"""

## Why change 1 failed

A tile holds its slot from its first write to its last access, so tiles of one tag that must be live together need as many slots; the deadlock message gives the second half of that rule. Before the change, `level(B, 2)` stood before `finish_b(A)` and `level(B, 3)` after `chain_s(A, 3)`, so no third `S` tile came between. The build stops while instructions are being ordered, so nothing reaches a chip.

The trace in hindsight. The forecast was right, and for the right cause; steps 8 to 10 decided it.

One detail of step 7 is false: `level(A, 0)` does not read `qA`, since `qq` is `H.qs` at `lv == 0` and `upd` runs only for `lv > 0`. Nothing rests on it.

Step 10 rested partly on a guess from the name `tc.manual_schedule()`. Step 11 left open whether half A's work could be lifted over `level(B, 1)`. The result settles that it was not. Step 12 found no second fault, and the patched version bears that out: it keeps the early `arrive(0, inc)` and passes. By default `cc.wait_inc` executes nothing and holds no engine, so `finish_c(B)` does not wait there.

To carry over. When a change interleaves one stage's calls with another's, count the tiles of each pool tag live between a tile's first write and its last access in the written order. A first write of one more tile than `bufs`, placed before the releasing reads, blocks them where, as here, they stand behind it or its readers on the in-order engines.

"""

TASK DIRECTIONS: Give back the entire listing verbatim.

REPLY TO THE EXERCISE:
## Why change 1 failed

A tile holds its slot from its first write to its last access, so tiles of one tag that must be live together need as many slots; the deadlock message gives the second half of that rule. Before the change, `level(B, 2)` stood before `finish_b(A)` and `level(B, 3)` after `chain_s(A, 3)`, so no third `S` tile came between. The build stops while instructions are being ordered, so nothing reaches a chip.

The trace in hindsight. The forecast was right, and for the right cause; steps 8 to 10 decided it.

One detail of step 7 is false: `level(A, 0)` does not read `qA`, since `qq` is `H.qs` at `lv == 0` and `upd` runs only for `lv > 0`. Nothing rests on it.

Step 10 rested partly on a guess from the name `tc.manual_schedule()`. Step 11 left open whether half A's work could be lifted over `level(B, 1)`. The result settles that it was not. Step 12 found no second fault, and the patched version bears that out: it keeps the early `arrive(0, inc)` and passes. By default `cc.wait_inc` executes nothing and holds no engine, so `finish_c(B)` does not wait there.

To carry over. When a change interleaves one stage's calls with another's, count the tiles of each pool tag live between a tile's first write and its last access in the written order. A first write of one more tile than `bufs`, placed before the releasing reads, blocks them where, as here, they stand behind it or its readers on the in-order engines.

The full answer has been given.